What is expected:
Only the lines that hold the word "rotates" are wanted from this listing.

Material to process:
Content starts

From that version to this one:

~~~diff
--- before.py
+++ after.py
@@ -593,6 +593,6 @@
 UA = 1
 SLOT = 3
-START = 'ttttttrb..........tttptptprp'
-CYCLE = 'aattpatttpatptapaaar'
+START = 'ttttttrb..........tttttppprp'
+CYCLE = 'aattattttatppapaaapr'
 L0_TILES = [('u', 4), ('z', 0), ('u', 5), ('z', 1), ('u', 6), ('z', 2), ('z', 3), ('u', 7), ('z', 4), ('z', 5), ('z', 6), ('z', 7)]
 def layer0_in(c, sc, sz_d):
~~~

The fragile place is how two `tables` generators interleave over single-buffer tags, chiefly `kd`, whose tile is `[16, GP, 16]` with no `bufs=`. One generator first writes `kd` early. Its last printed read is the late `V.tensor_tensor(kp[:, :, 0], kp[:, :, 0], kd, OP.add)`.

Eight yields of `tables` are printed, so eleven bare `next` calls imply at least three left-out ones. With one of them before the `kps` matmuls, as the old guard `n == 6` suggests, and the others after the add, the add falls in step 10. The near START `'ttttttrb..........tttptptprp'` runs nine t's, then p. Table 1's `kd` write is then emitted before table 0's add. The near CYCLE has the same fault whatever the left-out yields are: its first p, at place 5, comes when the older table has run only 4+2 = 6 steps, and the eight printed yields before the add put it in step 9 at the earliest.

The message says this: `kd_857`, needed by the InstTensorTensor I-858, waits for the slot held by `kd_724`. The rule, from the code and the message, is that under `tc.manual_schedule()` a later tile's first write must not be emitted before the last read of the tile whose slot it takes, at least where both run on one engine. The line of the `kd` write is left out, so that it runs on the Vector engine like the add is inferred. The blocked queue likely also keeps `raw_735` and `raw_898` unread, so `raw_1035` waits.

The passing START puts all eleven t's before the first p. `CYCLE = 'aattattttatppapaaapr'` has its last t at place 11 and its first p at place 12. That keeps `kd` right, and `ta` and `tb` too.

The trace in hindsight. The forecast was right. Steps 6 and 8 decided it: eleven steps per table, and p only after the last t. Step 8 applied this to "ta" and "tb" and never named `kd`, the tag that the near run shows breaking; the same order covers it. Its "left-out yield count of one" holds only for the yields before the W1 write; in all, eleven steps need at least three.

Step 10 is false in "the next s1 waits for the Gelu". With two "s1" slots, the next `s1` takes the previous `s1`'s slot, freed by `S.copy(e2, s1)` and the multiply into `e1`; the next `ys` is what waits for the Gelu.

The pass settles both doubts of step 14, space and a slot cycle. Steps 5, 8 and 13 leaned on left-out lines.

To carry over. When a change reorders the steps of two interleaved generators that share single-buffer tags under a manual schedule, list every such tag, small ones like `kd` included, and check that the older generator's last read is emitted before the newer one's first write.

Content ends
Content starts

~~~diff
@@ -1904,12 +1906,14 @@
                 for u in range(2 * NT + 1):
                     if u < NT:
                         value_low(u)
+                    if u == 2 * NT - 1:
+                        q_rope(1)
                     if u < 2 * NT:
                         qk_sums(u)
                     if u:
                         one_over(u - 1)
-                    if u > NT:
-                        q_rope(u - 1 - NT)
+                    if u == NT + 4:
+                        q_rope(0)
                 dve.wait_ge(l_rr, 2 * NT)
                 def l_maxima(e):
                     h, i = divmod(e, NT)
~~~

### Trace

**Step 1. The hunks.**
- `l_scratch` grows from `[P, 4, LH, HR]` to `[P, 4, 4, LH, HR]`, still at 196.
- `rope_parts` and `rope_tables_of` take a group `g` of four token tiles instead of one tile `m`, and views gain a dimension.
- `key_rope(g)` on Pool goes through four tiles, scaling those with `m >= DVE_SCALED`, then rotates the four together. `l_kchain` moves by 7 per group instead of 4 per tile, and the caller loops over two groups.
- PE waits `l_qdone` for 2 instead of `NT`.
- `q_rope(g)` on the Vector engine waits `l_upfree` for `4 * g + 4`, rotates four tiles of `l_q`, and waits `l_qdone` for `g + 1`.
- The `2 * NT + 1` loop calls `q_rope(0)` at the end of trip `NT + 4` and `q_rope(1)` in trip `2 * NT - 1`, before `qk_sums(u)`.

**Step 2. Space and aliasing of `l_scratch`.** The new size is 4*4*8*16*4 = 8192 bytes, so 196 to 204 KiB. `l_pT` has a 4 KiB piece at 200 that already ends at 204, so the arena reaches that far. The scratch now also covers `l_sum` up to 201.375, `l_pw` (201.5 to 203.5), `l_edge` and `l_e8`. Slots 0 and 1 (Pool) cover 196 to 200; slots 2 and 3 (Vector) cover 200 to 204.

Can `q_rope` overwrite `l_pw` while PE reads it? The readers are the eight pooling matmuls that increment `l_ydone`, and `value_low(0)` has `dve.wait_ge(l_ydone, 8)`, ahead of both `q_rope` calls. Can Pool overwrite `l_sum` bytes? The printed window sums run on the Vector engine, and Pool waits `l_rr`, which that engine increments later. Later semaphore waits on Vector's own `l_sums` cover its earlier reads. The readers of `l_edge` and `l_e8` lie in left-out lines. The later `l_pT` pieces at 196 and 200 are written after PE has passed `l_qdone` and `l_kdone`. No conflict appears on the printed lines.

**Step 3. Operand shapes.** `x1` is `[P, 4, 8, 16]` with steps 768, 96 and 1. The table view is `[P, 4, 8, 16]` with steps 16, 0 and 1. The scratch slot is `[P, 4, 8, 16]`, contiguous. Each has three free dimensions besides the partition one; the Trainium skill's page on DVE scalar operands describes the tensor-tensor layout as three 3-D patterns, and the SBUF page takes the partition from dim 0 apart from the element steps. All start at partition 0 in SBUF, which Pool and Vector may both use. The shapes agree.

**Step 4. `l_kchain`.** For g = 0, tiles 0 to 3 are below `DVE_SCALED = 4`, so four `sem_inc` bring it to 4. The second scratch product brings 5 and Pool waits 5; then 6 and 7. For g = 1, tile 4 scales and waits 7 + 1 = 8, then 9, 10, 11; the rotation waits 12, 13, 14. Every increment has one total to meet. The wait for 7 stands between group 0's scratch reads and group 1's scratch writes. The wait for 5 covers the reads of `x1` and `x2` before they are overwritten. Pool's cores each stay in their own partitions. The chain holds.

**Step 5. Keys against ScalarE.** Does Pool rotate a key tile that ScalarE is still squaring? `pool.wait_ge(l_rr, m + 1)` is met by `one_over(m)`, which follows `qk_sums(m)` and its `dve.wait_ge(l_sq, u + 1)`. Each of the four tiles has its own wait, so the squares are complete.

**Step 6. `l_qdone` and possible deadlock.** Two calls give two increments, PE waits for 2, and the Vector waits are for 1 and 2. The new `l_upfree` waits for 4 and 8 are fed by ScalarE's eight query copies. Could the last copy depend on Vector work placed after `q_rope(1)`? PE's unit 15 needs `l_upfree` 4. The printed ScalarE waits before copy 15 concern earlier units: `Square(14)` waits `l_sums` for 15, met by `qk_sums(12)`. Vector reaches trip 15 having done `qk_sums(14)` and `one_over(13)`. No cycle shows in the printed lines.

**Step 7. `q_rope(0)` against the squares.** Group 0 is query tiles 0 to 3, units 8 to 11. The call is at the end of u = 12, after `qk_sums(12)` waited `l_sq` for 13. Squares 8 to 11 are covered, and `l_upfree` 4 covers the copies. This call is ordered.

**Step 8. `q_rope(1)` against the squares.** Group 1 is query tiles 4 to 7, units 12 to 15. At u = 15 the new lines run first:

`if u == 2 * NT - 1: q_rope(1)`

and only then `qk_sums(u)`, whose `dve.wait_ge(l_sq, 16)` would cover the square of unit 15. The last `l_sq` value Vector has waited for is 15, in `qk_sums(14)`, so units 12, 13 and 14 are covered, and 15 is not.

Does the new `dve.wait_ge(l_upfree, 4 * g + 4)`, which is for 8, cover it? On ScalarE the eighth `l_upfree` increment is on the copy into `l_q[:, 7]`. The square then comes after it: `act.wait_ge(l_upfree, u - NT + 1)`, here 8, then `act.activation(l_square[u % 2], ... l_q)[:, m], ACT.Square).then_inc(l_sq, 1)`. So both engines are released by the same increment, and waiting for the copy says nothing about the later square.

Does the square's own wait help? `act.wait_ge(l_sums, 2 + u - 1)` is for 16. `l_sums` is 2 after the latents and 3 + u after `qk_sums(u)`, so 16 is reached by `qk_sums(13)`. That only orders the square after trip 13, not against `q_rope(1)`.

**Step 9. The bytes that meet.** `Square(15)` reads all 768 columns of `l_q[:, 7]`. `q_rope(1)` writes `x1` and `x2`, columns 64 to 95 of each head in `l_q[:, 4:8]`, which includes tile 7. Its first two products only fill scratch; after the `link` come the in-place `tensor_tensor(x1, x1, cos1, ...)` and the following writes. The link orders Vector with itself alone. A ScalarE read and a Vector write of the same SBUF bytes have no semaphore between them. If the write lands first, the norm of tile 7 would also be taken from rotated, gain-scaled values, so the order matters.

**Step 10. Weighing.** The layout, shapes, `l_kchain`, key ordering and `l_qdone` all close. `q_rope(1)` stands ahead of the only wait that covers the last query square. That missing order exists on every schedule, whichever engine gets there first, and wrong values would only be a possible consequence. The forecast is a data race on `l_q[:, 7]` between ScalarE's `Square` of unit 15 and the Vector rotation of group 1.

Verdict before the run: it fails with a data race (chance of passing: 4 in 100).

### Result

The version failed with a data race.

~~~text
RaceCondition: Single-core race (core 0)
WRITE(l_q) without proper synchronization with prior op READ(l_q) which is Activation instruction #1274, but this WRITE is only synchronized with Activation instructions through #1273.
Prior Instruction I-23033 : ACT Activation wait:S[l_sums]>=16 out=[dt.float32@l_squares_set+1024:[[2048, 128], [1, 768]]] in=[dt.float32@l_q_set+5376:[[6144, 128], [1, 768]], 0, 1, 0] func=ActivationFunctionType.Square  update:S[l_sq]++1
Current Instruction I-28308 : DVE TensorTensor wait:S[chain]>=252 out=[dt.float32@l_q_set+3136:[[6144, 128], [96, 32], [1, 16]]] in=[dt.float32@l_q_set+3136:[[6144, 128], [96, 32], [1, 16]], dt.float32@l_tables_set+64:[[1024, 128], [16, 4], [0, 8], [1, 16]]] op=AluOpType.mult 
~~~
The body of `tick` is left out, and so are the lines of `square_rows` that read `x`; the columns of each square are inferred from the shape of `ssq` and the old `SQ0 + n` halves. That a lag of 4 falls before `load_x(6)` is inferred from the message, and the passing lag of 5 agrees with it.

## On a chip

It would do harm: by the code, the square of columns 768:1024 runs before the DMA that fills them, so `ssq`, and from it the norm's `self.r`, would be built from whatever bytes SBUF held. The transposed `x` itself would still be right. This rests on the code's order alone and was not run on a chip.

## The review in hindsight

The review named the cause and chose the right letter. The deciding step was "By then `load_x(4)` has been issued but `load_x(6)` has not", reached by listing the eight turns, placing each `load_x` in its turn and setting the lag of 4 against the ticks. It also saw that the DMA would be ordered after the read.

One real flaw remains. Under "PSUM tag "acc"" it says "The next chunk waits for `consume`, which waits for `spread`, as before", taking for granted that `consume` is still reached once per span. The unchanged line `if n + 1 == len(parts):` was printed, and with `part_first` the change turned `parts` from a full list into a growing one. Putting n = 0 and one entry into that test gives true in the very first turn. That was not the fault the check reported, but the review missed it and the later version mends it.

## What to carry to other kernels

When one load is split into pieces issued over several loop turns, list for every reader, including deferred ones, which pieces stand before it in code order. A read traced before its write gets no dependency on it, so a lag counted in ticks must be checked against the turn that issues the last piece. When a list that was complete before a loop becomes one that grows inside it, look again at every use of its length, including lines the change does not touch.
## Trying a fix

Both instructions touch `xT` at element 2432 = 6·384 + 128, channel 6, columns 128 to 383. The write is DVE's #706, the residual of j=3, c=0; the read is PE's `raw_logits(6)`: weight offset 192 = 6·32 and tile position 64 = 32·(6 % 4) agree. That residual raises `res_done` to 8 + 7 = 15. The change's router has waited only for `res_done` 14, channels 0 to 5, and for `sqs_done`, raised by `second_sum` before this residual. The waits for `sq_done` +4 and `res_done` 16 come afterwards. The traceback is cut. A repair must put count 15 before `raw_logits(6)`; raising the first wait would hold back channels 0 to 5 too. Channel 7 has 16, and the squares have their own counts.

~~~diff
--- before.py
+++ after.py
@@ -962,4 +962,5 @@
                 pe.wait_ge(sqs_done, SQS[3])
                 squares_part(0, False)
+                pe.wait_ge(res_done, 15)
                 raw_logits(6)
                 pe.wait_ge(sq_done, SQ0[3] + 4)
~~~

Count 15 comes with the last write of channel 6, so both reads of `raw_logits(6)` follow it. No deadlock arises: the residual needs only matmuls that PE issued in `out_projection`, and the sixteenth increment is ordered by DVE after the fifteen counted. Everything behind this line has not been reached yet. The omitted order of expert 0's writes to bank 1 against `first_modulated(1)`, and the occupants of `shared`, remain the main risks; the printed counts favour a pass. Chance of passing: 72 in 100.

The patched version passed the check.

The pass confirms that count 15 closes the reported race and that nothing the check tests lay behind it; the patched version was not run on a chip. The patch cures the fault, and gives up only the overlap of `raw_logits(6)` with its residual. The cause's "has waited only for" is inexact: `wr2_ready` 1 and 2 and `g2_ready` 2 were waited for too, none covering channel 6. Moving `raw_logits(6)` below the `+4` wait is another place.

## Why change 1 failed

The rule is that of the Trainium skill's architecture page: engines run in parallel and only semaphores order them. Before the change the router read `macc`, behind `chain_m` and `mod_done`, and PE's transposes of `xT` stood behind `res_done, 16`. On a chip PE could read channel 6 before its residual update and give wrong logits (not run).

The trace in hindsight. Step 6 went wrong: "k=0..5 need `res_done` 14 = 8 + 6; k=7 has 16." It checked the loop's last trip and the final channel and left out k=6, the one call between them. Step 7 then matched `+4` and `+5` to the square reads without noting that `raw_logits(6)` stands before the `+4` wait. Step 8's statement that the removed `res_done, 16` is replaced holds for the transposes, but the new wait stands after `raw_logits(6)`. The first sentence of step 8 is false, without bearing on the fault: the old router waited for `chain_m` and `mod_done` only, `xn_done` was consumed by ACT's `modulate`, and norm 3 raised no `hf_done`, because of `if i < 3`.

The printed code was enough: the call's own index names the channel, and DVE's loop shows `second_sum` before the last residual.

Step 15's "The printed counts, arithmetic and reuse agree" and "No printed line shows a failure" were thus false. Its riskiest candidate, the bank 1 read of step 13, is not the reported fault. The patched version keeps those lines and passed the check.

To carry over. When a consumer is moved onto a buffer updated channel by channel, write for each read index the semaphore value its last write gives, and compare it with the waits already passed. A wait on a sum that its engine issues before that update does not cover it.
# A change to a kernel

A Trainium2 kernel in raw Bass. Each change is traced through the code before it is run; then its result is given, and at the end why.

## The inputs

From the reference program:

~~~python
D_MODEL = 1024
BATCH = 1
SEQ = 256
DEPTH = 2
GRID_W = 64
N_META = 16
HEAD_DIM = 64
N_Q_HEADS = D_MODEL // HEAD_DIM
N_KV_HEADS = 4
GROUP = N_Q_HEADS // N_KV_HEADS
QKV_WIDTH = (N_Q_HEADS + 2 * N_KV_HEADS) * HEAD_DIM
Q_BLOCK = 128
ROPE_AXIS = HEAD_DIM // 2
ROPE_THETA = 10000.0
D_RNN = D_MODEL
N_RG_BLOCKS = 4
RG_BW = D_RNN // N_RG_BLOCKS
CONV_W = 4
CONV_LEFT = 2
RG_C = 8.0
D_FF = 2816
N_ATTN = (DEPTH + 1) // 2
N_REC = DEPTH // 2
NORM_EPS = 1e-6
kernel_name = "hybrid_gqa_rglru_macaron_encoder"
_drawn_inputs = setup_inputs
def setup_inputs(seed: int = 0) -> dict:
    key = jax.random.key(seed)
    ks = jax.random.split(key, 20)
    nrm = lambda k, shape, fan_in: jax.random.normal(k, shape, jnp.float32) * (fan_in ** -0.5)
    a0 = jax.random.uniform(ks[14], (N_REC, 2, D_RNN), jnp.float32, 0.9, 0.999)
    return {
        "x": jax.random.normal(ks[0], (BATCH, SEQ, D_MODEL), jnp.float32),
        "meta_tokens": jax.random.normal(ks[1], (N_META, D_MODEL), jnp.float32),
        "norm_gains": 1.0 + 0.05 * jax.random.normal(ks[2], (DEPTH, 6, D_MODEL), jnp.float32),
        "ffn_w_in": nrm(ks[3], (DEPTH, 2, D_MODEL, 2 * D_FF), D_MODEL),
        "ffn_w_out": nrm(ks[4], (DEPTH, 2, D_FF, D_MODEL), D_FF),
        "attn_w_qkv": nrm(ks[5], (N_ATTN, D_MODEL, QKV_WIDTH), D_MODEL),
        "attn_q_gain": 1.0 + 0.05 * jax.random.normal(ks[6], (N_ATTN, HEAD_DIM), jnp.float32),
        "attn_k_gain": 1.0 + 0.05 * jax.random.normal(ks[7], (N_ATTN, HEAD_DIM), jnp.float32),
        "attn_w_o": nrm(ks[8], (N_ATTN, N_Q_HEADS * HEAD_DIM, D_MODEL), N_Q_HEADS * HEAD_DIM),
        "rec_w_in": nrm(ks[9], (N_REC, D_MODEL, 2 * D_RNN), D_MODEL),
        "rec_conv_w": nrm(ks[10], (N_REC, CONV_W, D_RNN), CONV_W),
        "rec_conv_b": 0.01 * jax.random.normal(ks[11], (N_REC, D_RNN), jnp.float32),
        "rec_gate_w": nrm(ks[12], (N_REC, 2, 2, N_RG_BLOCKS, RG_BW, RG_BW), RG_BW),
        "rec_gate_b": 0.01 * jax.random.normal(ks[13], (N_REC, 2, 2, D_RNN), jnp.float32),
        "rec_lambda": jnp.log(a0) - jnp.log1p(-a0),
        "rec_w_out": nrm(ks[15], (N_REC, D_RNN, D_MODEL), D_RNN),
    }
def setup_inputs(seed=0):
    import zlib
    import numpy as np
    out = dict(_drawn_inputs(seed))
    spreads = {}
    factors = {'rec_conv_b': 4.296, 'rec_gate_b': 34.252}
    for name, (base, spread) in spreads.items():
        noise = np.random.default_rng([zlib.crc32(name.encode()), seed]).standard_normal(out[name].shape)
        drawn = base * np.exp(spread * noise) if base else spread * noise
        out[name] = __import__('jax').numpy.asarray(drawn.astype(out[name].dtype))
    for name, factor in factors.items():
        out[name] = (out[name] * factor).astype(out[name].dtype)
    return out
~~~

Content ends
Content starts

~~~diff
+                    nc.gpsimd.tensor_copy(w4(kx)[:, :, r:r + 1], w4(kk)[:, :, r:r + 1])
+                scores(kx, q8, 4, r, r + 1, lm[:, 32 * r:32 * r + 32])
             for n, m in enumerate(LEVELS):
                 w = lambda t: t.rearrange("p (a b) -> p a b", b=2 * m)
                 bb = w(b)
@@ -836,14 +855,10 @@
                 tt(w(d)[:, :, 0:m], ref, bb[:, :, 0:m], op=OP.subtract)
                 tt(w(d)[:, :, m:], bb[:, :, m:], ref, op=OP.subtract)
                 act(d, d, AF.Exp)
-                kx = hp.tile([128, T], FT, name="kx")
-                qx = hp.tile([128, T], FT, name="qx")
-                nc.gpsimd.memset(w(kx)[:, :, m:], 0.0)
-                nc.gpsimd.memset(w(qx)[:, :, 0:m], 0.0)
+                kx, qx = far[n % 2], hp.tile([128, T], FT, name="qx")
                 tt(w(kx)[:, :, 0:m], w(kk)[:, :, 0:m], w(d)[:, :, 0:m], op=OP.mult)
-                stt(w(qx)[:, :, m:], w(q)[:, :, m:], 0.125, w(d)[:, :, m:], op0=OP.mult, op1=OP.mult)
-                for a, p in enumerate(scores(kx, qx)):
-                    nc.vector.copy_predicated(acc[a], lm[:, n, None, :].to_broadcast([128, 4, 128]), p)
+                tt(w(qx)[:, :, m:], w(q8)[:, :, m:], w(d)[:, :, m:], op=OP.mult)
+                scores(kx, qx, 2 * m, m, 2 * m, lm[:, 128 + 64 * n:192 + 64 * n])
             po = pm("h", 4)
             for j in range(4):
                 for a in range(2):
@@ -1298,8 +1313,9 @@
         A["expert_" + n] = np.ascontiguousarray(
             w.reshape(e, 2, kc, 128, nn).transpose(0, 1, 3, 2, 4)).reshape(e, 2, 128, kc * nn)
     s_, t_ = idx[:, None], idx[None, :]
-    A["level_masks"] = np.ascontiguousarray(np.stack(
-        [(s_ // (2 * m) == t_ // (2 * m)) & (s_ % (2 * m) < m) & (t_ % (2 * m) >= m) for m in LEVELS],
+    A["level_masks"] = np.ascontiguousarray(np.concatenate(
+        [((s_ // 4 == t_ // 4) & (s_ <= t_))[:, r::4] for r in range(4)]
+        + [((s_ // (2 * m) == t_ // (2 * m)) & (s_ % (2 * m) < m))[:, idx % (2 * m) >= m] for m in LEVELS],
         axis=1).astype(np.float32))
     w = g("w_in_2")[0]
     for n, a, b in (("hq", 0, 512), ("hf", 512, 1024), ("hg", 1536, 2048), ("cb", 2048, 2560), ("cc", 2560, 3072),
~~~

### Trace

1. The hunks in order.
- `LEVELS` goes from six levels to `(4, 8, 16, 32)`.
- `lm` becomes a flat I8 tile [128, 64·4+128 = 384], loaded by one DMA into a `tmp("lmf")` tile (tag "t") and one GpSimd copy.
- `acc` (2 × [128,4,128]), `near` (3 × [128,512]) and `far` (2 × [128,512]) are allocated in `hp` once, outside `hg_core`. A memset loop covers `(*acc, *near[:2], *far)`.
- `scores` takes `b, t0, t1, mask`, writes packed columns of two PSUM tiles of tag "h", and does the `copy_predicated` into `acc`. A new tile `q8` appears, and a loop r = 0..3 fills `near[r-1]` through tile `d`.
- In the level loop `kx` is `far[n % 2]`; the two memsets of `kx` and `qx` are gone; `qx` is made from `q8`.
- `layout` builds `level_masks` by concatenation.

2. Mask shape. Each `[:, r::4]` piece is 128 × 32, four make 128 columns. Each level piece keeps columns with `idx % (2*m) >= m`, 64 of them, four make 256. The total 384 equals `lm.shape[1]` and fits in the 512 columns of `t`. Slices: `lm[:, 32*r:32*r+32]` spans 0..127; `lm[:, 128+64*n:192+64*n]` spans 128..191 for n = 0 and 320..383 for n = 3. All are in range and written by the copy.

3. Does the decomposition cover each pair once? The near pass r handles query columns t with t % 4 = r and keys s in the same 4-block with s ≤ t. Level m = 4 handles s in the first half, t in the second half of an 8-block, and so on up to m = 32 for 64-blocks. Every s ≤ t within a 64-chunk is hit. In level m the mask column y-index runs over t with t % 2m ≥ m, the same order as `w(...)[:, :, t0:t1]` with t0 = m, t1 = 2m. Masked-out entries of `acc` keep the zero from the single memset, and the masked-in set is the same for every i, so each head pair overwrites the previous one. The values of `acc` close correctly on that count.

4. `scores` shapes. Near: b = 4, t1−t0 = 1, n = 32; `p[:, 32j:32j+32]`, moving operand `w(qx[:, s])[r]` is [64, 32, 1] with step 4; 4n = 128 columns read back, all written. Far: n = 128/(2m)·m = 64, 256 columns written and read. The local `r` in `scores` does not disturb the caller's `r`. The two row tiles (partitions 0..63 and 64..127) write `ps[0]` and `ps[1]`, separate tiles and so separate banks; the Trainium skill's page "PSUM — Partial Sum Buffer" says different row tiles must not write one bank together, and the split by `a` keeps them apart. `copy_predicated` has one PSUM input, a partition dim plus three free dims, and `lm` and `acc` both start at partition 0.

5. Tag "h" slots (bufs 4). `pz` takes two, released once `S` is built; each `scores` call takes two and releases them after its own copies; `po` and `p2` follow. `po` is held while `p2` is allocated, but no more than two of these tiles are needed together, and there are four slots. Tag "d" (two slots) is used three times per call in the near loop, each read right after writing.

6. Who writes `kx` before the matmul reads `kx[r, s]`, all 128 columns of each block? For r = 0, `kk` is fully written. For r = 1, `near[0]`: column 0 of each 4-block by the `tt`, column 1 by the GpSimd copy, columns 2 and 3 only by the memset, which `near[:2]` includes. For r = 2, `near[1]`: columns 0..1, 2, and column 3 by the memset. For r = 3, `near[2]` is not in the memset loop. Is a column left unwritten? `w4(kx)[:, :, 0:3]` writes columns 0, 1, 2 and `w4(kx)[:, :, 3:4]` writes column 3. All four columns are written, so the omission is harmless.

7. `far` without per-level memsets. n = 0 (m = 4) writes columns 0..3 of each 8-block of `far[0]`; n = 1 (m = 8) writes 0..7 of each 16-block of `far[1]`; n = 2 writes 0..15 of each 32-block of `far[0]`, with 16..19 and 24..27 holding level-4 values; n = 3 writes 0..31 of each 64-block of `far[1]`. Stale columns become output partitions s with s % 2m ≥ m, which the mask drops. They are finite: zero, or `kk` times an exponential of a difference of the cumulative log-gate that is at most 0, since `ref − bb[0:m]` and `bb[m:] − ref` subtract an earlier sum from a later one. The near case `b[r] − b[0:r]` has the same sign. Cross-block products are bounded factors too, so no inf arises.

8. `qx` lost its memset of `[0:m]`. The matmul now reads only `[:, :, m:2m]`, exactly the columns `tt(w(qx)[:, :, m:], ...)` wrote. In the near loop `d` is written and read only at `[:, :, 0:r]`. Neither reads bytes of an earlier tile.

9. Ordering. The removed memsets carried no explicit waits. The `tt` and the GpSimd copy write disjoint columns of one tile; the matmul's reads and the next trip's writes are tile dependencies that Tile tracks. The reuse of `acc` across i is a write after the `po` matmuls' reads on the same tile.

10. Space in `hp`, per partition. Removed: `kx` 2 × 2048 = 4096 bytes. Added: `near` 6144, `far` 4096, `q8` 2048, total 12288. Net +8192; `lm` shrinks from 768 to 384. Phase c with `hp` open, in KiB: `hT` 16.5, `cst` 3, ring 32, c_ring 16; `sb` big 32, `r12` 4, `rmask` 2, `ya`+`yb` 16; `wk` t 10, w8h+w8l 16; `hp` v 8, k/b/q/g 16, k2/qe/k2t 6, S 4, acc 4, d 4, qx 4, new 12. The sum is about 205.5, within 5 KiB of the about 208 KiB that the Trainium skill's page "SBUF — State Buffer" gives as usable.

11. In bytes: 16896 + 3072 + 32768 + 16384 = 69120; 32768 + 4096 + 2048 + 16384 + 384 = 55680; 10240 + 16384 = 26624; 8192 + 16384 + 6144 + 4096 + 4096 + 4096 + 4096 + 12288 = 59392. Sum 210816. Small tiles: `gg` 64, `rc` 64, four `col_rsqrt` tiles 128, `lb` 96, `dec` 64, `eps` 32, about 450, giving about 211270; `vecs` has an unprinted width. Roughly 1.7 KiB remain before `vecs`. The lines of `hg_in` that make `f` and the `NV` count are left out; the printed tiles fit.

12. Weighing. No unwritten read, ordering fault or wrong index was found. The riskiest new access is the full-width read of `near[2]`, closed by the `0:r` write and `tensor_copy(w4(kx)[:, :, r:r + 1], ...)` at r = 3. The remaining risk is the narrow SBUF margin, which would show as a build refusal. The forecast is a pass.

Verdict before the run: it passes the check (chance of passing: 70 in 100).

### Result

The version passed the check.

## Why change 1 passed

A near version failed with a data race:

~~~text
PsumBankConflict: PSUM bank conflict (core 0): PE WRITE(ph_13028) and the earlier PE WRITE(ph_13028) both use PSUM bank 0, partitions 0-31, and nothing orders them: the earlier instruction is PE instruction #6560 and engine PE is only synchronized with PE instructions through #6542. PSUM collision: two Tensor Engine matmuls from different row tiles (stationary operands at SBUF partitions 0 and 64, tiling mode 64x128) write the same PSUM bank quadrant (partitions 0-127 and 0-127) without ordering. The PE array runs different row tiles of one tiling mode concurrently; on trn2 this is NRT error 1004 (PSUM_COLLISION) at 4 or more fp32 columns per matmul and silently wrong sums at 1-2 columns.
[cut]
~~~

Content ends

Exercise result:
- `key_rope(g)` on Pool goes through four tiles, scaling those with `m >= DVE_SCALED`, then rotates the four together. `l_kchain` moves by 7 per group instead of 4 per tile, and the caller loops over two groups.
- `q_rope(g)` on the Vector engine waits `l_upfree` for `4 * g + 4`, rotates four tiles of `l_q`, and waits `l_qdone` for `g + 1`.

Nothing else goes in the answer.